▶ [TASK DESCRIPTION]: Starting from the line that contains "9. Does any", output every remaining line of the records below exactly as it appears, that line and the last one included.

Collection entries
_ _ _ _ _ _ _
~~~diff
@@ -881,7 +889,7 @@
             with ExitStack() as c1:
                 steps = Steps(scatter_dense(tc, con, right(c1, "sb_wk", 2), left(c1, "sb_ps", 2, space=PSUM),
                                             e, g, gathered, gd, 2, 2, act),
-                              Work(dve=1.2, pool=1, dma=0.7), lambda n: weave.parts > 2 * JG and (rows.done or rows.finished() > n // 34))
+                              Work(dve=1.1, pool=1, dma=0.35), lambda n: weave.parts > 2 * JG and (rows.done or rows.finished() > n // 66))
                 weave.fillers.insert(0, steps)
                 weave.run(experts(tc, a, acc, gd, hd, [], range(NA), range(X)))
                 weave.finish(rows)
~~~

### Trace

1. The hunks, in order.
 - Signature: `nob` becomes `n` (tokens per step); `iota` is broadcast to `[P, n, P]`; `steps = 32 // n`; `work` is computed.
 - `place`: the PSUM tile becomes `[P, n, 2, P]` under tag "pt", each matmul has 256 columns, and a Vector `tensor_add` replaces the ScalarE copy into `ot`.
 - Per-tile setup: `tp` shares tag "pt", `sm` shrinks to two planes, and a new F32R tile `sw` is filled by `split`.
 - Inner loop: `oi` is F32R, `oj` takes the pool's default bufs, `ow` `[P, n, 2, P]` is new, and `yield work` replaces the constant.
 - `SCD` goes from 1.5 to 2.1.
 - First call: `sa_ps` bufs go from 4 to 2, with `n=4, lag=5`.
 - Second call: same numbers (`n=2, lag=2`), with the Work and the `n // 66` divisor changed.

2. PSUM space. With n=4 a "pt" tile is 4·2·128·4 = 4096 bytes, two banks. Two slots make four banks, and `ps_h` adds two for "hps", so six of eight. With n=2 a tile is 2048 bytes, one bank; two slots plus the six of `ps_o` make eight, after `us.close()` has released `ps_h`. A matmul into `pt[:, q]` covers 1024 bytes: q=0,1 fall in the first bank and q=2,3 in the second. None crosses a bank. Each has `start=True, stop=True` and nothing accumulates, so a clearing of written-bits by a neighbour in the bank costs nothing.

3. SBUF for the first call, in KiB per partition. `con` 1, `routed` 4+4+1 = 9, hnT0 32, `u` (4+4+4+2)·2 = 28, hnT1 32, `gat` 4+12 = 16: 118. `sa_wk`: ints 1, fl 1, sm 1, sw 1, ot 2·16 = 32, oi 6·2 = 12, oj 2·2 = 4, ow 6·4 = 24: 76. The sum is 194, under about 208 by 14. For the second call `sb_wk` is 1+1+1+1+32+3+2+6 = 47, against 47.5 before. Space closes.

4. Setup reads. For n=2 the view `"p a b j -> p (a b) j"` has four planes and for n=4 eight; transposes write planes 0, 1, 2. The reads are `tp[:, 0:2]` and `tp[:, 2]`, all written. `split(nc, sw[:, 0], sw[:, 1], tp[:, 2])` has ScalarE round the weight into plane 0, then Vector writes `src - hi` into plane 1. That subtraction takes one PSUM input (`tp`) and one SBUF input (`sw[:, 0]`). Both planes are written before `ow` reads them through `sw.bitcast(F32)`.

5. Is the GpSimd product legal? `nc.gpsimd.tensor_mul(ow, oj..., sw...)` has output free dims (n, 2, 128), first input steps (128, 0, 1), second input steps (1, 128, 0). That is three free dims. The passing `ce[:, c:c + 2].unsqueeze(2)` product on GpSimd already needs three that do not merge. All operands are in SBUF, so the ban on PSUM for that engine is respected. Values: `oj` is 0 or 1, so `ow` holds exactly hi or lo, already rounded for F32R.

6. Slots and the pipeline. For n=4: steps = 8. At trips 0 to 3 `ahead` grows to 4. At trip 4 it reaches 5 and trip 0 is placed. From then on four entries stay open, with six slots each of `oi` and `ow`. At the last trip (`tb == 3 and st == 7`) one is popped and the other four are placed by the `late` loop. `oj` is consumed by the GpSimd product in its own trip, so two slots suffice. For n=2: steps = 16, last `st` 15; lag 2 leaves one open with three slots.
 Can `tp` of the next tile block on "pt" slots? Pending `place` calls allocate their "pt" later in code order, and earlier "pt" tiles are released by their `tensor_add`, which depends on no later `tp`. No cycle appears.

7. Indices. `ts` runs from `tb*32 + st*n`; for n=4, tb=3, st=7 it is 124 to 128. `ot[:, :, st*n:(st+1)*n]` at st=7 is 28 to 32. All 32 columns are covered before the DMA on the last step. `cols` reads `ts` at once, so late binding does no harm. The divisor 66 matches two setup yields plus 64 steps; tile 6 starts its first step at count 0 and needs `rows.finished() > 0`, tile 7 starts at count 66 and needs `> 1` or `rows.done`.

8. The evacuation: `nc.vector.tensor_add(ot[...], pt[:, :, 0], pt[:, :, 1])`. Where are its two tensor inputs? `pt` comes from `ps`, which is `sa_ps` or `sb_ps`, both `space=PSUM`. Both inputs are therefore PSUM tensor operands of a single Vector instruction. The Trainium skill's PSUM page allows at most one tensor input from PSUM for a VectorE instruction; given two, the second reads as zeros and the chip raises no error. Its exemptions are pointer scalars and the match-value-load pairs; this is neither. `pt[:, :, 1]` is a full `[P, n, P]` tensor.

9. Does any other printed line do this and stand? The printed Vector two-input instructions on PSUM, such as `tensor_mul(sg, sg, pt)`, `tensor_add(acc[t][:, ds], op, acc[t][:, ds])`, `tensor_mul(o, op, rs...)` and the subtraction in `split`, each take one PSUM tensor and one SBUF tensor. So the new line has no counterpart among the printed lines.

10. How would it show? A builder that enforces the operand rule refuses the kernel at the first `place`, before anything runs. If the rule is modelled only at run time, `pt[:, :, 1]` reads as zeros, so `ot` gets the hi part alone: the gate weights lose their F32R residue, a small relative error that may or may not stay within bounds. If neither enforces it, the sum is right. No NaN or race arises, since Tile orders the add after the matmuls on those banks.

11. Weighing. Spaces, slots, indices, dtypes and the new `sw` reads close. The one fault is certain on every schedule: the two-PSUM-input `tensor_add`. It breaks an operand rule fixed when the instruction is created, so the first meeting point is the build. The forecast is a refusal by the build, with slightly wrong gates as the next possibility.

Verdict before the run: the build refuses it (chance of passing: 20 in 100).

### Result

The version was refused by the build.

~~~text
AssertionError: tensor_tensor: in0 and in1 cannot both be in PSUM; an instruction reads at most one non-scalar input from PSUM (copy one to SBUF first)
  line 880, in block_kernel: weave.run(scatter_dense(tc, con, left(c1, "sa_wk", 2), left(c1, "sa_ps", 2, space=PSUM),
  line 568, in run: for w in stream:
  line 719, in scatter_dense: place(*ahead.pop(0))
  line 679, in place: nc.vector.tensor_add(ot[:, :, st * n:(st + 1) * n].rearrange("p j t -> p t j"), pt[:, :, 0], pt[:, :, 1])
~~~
_ _ _ _ _ _ _
▶ [THE ANSWER]:
9. Does any other printed line do this and stand? The printed Vector two-input instructions on PSUM, such as `tensor_mul(sg, sg, pt)`, `tensor_add(acc[t][:, ds], op, acc[t][:, ds])`, `tensor_mul(o, op, rs...)` and the subtraction in `split`, each take one PSUM tensor and one SBUF tensor. So the new line has no counterpart among the printed lines.

10. How would it show? A builder that enforces the operand rule refuses the kernel at the first `place`, before anything runs. If the rule is modelled only at run time, `pt[:, :, 1]` reads as zeros, so `ot` gets the hi part alone: the gate weights lose their F32R residue, a small relative error that may or may not stay within bounds. If neither enforces it, the sum is right. No NaN or race arises, since Tile orders the add after the matmuls on those banks.

11. Weighing. Spaces, slots, indices, dtypes and the new `sw` reads close. The one fault is certain on every schedule: the two-PSUM-input `tensor_add`. It breaks an operand rule fixed when the instruction is created, so the first meeting point is the build. The forecast is a refusal by the build, with slightly wrong gates as the next possibility.

Verdict before the run: the build refuses it (chance of passing: 20 in 100).

### Result

The version was refused by the build.

~~~text
AssertionError: tensor_tensor: in0 and in1 cannot both be in PSUM; an instruction reads at most one non-scalar input from PSUM (copy one to SBUF first)
  line 880, in block_kernel: weave.run(scatter_dense(tc, con, left(c1, "sa_wk", 2), left(c1, "sa_ps", 2, space=PSUM),
  line 568, in run: for w in stream:
  line 719, in scatter_dense: place(*ahead.pop(0))
  line 679, in place: nc.vector.tensor_add(ot[:, :, st * n:(st + 1) * n].rearrange("p j t -> p t j"), pt[:, :, 0], pt[:, :, 1])
~~~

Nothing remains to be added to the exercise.